TASK DETAILS:
Return, exactly as written, all lines from the line containing "MLA_ROPE_DIM = 32" to the end of the entries below, with both ends included.

PROVIDED ENTRIES:
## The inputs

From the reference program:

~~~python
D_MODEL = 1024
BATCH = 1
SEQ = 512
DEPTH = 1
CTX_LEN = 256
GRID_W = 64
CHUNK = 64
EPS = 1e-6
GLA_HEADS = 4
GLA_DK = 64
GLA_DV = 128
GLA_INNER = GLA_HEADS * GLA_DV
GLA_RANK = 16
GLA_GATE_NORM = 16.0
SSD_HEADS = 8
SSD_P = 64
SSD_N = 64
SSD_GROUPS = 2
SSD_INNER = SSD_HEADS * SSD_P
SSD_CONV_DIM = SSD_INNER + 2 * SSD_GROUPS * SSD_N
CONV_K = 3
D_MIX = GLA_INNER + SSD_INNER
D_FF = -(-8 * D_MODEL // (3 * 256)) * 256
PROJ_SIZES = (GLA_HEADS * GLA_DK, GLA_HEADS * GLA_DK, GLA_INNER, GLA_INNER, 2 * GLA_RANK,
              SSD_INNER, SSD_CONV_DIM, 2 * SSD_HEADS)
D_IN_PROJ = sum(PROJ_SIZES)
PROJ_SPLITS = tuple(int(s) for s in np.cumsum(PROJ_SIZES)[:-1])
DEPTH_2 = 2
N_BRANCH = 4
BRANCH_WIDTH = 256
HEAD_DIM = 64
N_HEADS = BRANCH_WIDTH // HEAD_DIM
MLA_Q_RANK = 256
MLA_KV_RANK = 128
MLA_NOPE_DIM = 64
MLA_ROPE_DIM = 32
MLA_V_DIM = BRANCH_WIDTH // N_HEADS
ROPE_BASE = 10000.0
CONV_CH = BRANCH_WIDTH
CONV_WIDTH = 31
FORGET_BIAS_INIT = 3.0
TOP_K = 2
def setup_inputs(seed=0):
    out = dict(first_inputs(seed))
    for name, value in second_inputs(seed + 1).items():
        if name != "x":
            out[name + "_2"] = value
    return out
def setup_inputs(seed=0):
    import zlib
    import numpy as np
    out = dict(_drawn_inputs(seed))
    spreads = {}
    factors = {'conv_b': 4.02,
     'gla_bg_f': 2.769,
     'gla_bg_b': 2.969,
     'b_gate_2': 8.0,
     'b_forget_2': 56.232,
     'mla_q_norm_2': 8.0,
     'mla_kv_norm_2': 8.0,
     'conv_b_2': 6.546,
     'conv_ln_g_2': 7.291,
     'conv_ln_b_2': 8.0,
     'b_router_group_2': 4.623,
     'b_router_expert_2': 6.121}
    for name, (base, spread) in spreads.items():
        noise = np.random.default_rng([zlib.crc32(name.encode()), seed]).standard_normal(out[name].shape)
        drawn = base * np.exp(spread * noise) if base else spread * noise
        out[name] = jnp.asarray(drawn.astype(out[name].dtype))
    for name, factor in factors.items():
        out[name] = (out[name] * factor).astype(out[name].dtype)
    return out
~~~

OUTPUT FOR THIS EXERCISE:
MLA_ROPE_DIM = 32
MLA_V_DIM = BRANCH_WIDTH // N_HEADS
ROPE_BASE = 10000.0
CONV_CH = BRANCH_WIDTH
CONV_WIDTH = 31
FORGET_BIAS_INIT = 3.0
TOP_K = 2
def setup_inputs(seed=0):
    out = dict(first_inputs(seed))
    for name, value in second_inputs(seed + 1).items():
        if name != "x":
            out[name + "_2"] = value
    return out
def setup_inputs(seed=0):
    import zlib
    import numpy as np
    out = dict(_drawn_inputs(seed))
    spreads = {}
    factors = {'conv_b': 4.02,
     'gla_bg_f': 2.769,
     'gla_bg_b': 2.969,
     'b_gate_2': 8.0,
     'b_forget_2': 56.232,
     'mla_q_norm_2': 8.0,
     'mla_kv_norm_2': 8.0,
     'conv_b_2': 6.546,
     'conv_ln_g_2': 7.291,
     'conv_ln_b_2': 8.0,
     'b_router_group_2': 4.623,
     'b_router_expert_2': 6.121}
    for name, (base, spread) in spreads.items():
        noise = np.random.default_rng([zlib.crc32(name.encode()), seed]).standard_normal(out[name].shape)
        drawn = base * np.exp(spread * noise) if base else spread * noise
        out[name] = jnp.asarray(drawn.astype(out[name].dtype))
    for name, factor in factors.items():
        out[name] = (out[name] * factor).astype(out[name].dtype)
    return out
~~~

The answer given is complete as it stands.